■ **Work order**: From the listing below, output only the lines starting at the line that has "ks = jax.random.split(key, 20)" and ending at the line that has "CONV_K, CONV_WIDTH), CONV_K", exactly as they appear, ends included.
-=-=-=-=-
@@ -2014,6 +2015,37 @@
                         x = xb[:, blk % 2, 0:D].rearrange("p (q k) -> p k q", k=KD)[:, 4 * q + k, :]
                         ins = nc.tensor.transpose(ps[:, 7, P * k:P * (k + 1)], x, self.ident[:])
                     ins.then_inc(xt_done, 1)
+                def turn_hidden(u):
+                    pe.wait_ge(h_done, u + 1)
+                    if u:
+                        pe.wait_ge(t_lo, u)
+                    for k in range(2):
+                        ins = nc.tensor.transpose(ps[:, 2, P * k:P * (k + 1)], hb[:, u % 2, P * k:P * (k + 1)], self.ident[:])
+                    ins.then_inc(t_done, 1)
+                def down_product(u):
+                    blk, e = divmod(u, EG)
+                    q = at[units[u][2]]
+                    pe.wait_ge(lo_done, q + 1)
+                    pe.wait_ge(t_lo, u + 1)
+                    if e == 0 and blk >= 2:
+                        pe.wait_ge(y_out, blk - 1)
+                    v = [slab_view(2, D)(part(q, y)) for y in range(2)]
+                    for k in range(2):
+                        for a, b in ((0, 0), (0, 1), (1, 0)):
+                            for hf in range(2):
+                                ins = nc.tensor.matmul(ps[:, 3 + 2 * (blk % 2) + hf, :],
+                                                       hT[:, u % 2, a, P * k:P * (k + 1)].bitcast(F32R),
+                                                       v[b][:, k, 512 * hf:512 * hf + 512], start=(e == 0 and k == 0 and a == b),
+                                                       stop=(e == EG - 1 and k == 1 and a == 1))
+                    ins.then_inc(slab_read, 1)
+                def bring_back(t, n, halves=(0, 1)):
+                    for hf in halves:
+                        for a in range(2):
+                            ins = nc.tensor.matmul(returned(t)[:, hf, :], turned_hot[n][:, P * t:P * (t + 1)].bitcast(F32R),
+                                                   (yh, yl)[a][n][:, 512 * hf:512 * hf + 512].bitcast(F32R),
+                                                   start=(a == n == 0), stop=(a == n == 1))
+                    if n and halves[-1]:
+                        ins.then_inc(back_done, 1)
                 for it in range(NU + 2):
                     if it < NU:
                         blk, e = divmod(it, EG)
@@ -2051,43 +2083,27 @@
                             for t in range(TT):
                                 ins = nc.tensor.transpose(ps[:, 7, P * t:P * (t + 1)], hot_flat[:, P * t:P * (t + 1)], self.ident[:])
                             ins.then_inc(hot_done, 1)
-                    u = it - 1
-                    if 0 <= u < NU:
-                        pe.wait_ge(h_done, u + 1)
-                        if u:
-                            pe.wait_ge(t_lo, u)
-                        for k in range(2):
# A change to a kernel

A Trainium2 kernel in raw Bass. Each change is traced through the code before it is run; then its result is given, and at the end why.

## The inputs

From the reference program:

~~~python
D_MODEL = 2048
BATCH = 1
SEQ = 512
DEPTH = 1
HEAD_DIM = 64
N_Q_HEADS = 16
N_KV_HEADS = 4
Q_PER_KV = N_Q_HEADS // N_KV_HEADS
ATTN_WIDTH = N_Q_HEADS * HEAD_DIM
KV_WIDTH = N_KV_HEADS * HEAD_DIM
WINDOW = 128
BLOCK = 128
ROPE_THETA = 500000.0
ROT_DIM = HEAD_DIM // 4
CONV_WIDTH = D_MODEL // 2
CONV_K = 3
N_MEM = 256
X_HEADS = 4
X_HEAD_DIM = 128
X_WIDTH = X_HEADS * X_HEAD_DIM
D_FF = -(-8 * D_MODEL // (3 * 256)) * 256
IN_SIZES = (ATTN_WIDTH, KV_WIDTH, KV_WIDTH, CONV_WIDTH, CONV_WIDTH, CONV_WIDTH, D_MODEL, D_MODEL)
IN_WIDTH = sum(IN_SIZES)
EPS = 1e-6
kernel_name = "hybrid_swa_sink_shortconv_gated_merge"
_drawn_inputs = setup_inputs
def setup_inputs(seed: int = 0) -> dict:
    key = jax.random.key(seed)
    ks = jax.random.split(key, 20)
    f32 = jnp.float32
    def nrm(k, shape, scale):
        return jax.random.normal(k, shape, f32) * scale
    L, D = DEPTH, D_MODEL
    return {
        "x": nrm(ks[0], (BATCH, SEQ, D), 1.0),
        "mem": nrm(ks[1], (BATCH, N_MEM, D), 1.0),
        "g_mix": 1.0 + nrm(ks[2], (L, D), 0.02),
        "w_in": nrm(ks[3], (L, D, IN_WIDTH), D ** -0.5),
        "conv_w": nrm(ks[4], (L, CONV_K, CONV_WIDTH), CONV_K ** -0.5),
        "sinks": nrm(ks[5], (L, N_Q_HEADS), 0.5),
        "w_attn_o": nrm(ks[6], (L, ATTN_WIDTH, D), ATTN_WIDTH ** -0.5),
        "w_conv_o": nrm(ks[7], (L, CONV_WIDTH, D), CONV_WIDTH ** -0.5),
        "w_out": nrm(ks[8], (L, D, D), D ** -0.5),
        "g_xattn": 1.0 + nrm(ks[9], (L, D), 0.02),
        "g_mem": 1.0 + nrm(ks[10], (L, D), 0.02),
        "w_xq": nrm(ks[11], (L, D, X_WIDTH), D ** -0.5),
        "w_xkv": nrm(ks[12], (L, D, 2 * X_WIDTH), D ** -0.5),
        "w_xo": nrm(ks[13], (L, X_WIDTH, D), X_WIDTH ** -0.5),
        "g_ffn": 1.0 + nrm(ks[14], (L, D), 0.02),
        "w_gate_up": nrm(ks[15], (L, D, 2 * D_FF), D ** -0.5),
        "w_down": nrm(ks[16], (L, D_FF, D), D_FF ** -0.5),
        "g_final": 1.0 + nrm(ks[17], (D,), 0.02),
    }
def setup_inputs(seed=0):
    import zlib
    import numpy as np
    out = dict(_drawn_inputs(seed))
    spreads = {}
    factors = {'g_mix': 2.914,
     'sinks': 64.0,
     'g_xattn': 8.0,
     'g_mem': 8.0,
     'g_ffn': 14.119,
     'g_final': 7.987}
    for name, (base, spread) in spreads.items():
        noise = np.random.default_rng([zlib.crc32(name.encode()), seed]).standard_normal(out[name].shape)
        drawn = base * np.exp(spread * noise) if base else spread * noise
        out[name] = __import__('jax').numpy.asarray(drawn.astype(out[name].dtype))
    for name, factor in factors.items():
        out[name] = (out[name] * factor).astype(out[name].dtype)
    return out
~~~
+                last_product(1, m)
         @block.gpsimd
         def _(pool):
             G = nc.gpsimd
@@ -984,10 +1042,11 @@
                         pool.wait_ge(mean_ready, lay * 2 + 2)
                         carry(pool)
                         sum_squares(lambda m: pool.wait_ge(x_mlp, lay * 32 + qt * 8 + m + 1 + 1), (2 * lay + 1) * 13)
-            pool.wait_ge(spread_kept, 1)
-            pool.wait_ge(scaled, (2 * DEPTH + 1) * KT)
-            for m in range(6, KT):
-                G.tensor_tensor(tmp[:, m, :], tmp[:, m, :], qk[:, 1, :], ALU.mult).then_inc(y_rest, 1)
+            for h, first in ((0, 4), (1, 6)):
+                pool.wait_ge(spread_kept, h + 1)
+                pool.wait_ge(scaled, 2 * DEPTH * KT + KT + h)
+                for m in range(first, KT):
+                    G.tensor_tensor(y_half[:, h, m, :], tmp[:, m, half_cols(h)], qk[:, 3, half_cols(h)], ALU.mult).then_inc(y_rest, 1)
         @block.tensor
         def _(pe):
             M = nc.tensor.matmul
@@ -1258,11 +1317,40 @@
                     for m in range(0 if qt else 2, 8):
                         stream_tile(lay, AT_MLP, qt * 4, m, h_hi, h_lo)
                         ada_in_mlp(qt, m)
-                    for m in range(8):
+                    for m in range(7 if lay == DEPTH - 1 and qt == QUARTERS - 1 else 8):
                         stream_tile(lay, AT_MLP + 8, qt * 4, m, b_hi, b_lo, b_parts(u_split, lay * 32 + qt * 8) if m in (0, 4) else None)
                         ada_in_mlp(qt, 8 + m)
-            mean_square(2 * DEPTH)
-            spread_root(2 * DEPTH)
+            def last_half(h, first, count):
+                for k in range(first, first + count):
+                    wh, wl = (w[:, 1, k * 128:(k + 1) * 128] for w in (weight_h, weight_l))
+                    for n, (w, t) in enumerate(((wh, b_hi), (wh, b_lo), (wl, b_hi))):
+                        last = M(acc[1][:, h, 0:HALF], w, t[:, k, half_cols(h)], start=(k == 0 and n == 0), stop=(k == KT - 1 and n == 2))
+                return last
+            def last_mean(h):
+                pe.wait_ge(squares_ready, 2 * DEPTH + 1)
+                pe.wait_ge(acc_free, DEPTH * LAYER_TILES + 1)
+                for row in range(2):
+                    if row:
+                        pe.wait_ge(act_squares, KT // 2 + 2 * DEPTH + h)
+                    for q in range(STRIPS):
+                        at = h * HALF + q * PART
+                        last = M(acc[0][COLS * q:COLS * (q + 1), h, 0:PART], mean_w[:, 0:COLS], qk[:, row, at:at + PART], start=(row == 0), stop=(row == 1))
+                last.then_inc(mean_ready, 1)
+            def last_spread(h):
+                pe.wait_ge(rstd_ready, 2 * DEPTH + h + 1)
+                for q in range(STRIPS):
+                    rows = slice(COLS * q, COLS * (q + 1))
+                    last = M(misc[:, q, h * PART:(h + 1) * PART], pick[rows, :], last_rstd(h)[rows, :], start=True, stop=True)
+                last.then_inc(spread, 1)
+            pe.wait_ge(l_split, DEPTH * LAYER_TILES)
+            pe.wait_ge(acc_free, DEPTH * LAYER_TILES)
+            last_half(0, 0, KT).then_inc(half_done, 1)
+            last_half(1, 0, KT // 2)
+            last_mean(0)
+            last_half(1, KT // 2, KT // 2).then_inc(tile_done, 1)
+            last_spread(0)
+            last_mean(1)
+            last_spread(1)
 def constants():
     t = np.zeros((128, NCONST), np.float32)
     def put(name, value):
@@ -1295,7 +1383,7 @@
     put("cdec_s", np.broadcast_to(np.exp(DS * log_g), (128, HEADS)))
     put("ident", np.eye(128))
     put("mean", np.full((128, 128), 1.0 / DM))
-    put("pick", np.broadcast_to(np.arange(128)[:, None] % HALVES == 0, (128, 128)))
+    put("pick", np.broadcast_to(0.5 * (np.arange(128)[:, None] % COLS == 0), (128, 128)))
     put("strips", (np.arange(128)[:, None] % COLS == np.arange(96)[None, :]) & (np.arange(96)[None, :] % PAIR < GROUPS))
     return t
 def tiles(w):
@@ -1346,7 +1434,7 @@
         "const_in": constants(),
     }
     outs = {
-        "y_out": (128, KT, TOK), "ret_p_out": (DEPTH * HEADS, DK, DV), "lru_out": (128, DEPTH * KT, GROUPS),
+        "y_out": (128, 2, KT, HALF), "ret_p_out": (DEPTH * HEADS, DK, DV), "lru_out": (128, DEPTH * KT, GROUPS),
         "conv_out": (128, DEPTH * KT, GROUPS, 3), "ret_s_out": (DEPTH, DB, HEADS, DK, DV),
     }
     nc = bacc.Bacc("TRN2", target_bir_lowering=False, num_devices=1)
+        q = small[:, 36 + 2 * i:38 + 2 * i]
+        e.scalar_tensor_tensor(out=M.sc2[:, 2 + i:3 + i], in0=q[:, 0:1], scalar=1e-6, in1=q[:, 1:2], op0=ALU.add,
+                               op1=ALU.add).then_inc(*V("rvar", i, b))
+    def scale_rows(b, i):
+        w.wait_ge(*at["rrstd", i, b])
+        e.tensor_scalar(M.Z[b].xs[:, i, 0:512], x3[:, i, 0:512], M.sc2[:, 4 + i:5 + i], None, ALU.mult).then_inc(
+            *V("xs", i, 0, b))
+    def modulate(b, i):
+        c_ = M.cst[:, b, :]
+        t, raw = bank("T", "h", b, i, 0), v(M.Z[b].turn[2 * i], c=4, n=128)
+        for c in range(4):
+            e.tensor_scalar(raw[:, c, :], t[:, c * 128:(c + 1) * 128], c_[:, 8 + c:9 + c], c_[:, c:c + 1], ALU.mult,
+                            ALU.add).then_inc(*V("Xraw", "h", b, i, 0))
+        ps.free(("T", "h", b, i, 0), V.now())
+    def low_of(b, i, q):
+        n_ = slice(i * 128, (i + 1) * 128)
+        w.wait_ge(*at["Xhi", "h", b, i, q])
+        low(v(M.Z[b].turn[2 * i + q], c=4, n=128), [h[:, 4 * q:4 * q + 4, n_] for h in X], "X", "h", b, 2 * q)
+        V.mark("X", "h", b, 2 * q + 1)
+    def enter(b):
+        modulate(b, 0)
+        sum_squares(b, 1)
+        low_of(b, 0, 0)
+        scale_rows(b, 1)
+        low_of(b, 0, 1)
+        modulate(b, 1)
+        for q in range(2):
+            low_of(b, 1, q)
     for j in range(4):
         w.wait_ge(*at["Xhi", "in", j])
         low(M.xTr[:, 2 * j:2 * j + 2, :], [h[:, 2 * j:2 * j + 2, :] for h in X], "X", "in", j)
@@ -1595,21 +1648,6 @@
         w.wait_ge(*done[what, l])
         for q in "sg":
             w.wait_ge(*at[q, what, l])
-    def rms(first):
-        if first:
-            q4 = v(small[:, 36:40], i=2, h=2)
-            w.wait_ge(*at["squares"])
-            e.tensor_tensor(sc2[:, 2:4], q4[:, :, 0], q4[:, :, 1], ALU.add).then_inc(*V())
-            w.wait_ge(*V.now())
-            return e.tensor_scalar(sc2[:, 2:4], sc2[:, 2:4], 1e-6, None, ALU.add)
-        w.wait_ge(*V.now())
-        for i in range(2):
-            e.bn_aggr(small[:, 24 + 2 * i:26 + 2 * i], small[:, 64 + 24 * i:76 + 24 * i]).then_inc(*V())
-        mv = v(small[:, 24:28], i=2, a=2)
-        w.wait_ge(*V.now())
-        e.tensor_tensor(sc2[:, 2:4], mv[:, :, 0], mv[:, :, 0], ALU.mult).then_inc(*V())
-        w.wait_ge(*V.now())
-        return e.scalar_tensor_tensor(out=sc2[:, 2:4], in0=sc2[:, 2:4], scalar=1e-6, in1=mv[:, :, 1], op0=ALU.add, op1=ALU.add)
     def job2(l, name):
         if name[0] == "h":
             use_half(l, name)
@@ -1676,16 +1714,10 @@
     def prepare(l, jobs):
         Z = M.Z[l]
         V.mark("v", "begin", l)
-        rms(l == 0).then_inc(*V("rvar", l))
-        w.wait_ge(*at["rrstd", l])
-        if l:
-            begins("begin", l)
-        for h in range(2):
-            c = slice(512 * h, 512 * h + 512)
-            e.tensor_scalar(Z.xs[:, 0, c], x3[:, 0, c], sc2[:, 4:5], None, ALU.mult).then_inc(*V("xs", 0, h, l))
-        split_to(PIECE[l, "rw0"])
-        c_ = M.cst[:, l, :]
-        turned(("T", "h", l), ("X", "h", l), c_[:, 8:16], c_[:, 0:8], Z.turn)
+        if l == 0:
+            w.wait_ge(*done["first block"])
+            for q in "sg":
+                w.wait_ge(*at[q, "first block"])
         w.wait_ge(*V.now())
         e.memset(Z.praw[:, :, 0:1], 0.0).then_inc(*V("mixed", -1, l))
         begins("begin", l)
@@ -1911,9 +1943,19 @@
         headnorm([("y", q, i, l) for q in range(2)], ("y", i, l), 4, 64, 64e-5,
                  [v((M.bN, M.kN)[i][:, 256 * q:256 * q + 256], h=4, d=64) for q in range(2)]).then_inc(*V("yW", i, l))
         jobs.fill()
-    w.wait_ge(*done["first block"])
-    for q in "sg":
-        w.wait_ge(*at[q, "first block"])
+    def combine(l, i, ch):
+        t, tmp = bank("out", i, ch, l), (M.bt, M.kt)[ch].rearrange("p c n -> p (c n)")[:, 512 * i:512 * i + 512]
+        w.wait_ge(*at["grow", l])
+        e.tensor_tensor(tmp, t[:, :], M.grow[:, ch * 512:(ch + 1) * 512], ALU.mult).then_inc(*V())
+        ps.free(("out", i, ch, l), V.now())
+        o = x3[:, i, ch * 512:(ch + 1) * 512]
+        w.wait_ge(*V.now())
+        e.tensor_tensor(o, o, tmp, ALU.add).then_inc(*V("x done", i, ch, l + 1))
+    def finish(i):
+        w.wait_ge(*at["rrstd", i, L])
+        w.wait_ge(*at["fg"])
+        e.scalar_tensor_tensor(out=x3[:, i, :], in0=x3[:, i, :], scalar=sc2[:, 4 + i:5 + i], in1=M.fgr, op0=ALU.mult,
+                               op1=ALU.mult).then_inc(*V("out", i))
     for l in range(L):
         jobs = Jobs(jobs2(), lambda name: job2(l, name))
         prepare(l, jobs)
-=-=-=-=-
■ **Solution to this exercise**:
    ks = jax.random.split(key, 20)
    f32 = jnp.float32
    def nrm(k, shape, scale):
        return jax.random.normal(k, shape, f32) * scale
    L, D = DEPTH, D_MODEL
    return {
        "x": nrm(ks[0], (BATCH, SEQ, D), 1.0),
        "mem": nrm(ks[1], (BATCH, N_MEM, D), 1.0),
        "g_mix": 1.0 + nrm(ks[2], (L, D), 0.02),
        "w_in": nrm(ks[3], (L, D, IN_WIDTH), D ** -0.5),
        "conv_w": nrm(ks[4], (L, CONV_K, CONV_WIDTH), CONV_K ** -0.5),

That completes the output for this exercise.